**WHAT THE TASK ASKS:** Your response should be the listing below, repeated exactly and in full.

**EXTRACTED INFORMATION:**
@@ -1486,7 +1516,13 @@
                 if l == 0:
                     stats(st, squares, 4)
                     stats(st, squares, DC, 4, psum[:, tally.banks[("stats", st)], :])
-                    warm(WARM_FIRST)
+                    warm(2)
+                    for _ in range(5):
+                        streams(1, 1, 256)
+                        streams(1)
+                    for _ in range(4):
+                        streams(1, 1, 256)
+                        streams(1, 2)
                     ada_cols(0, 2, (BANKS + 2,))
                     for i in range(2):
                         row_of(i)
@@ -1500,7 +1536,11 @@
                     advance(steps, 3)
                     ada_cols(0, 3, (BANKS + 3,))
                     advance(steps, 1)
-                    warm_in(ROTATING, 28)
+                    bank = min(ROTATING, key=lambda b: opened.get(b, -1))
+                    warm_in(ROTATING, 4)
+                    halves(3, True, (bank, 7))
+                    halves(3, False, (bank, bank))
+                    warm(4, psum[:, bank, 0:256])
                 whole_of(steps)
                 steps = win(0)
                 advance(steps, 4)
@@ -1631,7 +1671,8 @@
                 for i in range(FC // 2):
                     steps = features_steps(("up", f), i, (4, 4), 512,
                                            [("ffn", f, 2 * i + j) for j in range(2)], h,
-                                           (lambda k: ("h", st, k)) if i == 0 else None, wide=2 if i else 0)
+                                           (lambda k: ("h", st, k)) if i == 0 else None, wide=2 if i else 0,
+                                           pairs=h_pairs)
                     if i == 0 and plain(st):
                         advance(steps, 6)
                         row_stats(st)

**TASK RESULT:**
@@ -1486,7 +1516,13 @@
                 if l == 0:
                     stats(st, squares, 4)
                     stats(st, squares, DC, 4, psum[:, tally.banks[("stats", st)], :])
-                    warm(WARM_FIRST)
+                    warm(2)
+                    for _ in range(5):
+                        streams(1, 1, 256)
+                        streams(1)
+                    for _ in range(4):
+                        streams(1, 1, 256)
+                        streams(1, 2)
                     ada_cols(0, 2, (BANKS + 2,))
                     for i in range(2):
                         row_of(i)
@@ -1500,7 +1536,11 @@
                     advance(steps, 3)
                     ada_cols(0, 3, (BANKS + 3,))
                     advance(steps, 1)
-                    warm_in(ROTATING, 28)
+                    bank = min(ROTATING, key=lambda b: opened.get(b, -1))
+                    warm_in(ROTATING, 4)
+                    halves(3, True, (bank, 7))
+                    halves(3, False, (bank, bank))
+                    warm(4, psum[:, bank, 0:256])
                 whole_of(steps)
                 steps = win(0)
                 advance(steps, 4)
@@ -1631,7 +1671,8 @@
                 for i in range(FC // 2):
                     steps = features_steps(("up", f), i, (4, 4), 512,
                                            [("ffn", f, 2 * i + j) for j in range(2)], h,
-                                           (lambda k: ("h", st, k)) if i == 0 else None, wide=2 if i else 0)
+                                           (lambda k: ("h", st, k)) if i == 0 else None, wide=2 if i else 0,
+                                           pairs=h_pairs)
                     if i == 0 and plain(st):
                         advance(steps, 6)
                         row_stats(st)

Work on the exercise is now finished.